Start of Task inputs
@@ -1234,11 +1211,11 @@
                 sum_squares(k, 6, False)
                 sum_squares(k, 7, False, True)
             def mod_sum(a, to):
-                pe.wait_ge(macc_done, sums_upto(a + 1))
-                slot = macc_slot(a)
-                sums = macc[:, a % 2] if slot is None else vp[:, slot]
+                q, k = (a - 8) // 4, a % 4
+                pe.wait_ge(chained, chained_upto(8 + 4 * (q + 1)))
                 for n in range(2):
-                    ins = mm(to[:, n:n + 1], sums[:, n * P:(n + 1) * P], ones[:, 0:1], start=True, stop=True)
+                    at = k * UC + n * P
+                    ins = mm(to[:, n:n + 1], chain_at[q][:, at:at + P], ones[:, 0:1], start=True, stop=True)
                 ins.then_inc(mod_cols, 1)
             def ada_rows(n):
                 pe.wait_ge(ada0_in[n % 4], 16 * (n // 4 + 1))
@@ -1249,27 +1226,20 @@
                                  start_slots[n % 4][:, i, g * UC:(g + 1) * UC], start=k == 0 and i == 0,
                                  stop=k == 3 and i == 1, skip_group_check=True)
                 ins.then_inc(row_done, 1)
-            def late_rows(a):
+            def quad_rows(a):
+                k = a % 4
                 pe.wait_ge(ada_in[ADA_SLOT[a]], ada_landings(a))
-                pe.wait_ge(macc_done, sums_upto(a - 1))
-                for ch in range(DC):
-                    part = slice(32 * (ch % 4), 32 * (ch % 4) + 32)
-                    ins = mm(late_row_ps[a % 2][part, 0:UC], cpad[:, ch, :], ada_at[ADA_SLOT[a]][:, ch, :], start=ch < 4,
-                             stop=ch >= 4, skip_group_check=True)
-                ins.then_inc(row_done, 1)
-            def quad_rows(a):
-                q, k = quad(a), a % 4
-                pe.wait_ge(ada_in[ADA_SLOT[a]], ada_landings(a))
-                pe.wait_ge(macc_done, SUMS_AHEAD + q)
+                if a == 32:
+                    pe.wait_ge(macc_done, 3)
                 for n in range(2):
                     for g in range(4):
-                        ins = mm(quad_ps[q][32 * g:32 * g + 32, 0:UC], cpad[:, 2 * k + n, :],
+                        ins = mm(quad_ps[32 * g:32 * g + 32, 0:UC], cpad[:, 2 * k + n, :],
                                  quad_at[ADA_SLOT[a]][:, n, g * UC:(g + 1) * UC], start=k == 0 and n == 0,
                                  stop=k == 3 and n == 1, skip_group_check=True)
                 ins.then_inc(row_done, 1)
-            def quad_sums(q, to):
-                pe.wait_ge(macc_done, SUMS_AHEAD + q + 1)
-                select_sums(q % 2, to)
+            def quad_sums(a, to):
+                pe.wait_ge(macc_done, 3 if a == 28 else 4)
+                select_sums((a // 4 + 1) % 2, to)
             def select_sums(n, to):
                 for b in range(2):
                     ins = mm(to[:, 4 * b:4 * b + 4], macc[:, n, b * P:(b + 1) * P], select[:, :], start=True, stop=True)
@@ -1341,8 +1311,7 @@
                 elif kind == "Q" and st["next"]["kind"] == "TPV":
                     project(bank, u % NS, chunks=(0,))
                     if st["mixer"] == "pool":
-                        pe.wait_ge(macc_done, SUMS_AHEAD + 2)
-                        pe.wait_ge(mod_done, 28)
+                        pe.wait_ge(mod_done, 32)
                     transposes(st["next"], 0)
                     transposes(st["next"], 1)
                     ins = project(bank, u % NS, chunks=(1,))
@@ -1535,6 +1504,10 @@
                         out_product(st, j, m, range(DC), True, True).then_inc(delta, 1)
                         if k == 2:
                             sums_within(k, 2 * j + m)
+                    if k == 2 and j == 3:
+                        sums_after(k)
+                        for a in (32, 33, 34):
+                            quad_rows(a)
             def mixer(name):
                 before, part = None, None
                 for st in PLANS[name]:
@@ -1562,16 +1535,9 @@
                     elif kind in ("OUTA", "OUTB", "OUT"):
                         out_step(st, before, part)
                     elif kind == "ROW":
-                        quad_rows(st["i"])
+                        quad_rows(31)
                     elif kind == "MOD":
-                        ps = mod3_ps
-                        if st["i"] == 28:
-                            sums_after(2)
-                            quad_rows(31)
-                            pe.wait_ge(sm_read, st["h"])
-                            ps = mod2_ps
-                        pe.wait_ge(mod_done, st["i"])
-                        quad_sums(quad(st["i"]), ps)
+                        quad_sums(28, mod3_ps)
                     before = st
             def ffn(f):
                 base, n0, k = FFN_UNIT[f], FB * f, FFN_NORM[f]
End of Task inputs
What is expected — Using the data above, copy each line that contains "chunks".

Response —
                     project(bank, u % NS, chunks=(0,))
                     ins = project(bank, u % NS, chunks=(1,))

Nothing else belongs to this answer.